Start of Source material

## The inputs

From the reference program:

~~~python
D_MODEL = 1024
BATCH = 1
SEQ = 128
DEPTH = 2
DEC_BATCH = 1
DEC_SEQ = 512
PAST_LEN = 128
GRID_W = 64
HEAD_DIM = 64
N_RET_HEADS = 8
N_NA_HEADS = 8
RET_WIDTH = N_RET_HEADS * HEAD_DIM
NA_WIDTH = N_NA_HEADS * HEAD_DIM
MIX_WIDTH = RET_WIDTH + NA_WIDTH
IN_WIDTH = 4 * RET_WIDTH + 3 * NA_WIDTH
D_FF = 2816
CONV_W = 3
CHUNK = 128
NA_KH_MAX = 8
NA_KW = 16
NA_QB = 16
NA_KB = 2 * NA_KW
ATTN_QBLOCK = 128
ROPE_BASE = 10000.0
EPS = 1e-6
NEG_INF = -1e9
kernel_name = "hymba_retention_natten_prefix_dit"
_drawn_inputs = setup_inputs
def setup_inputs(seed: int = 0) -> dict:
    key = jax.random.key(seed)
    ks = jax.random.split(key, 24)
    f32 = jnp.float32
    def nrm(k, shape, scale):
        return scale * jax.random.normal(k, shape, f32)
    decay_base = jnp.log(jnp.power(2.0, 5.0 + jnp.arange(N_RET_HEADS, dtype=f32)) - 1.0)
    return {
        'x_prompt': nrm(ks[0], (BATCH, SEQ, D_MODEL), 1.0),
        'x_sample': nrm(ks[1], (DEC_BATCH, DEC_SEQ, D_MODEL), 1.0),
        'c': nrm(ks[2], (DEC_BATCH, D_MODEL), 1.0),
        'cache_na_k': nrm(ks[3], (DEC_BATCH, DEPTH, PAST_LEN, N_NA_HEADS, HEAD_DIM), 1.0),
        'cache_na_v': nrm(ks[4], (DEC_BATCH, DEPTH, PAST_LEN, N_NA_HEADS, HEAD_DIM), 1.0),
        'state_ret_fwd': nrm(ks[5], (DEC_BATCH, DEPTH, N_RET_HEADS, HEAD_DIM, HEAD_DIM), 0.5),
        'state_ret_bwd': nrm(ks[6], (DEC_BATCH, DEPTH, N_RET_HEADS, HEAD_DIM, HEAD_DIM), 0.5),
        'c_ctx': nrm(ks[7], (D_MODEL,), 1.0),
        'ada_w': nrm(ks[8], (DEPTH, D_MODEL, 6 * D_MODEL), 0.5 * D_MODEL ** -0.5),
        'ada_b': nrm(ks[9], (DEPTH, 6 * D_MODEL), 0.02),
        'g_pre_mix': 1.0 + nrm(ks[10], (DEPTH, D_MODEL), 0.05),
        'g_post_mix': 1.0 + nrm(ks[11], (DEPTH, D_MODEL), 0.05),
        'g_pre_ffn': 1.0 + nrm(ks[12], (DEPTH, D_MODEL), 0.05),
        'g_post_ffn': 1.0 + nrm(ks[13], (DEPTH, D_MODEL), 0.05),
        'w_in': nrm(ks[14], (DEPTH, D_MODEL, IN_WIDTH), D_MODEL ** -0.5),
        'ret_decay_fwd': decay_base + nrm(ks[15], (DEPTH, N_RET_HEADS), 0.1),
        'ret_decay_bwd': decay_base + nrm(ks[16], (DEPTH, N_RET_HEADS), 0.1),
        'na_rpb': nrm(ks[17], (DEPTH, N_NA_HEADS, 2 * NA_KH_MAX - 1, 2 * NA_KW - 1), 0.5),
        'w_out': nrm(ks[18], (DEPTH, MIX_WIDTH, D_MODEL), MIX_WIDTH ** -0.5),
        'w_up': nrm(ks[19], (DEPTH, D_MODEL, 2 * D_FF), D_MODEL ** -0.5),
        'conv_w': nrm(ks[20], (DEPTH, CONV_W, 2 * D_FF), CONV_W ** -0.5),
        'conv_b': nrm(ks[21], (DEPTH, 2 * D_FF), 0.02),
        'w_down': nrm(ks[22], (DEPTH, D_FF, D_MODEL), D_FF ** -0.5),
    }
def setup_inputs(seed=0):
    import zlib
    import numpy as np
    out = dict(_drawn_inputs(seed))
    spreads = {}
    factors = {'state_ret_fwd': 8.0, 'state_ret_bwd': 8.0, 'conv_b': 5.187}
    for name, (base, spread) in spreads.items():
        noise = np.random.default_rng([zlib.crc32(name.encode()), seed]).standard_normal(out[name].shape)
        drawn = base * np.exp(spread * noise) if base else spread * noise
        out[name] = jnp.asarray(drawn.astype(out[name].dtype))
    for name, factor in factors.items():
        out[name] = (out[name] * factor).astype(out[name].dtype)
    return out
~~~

End of Source material

→ Task details: Look through the data above for the word "astype". Report each line where it occurs.

→ Solution:
        out[name] = jnp.asarray(drawn.astype(out[name].dtype))
        out[name] = (out[name] * factor).astype(out[name].dtype)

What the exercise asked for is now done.